## [GIVEN INFORMATION]
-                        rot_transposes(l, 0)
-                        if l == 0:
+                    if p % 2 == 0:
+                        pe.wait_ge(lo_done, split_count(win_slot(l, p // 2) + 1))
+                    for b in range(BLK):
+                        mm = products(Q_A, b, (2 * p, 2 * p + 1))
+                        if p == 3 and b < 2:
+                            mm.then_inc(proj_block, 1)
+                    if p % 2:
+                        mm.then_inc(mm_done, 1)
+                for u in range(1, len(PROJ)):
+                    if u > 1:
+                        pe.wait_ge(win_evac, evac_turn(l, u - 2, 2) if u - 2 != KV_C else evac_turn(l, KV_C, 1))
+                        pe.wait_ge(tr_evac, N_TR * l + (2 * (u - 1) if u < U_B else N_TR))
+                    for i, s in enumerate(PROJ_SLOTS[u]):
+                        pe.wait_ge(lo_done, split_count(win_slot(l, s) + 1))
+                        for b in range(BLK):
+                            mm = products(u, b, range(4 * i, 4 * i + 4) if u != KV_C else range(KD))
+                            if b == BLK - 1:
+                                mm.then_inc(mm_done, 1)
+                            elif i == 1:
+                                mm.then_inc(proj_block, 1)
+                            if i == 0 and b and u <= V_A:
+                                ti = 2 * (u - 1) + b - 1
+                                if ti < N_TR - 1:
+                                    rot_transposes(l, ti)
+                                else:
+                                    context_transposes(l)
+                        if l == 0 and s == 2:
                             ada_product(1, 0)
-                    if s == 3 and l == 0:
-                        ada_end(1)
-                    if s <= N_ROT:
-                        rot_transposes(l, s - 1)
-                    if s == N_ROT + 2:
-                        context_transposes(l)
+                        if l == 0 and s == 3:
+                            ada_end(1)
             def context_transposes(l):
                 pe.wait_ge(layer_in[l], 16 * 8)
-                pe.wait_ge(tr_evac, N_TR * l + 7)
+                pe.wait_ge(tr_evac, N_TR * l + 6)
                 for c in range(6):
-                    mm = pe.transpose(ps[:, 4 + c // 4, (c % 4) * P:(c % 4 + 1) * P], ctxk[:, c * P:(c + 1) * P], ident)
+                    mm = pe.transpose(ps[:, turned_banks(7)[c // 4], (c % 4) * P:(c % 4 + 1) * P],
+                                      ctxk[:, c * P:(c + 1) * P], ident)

--

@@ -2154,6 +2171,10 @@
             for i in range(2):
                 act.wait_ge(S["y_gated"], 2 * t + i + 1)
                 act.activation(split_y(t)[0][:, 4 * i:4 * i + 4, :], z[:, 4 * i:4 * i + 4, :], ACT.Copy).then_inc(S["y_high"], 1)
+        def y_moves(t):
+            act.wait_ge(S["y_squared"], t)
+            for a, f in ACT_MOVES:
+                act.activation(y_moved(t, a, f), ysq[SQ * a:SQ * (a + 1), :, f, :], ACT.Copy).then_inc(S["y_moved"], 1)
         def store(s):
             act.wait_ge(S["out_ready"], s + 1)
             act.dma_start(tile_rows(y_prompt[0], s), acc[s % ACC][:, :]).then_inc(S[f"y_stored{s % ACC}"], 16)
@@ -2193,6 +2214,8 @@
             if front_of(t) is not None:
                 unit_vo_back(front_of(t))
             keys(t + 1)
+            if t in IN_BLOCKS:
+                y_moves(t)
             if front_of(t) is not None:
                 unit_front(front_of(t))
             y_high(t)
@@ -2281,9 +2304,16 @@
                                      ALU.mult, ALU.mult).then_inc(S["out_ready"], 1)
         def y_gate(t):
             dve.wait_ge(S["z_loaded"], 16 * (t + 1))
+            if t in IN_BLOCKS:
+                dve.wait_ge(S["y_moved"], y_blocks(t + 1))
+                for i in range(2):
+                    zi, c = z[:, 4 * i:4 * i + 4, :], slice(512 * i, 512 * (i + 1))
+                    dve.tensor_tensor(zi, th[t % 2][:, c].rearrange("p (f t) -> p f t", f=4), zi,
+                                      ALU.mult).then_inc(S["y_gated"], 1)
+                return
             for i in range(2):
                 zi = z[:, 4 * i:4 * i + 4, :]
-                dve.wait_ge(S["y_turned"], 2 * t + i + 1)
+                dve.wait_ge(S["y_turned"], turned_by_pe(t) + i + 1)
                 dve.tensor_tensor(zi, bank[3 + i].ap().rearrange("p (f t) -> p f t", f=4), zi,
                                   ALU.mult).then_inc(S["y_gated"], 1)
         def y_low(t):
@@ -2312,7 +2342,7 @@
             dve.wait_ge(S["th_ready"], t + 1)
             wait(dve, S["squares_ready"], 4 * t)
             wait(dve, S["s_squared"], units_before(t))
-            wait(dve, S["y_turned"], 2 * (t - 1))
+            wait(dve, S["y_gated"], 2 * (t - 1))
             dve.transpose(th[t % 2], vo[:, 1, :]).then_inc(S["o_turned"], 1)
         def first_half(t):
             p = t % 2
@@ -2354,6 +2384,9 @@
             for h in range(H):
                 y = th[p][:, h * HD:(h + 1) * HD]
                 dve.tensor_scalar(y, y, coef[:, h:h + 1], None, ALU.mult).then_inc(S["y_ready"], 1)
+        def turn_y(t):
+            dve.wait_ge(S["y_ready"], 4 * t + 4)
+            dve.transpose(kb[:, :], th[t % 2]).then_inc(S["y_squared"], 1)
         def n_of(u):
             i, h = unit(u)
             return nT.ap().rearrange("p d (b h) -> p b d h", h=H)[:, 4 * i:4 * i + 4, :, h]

## [WORK ITEM]
Where a line in the records above contains the string "Copy", return that line.

## [EXERCISE SOLUTION]
                 act.activation(split_y(t)[0][:, 4 * i:4 * i + 4, :], z[:, 4 * i:4 * i + 4, :], ACT.Copy).then_inc(S["y_high"], 1)
+                act.activation(y_moved(t, a, f), ysq[SQ * a:SQ * (a + 1), :, f, :], ACT.Copy).then_inc(S["y_moved"], 1)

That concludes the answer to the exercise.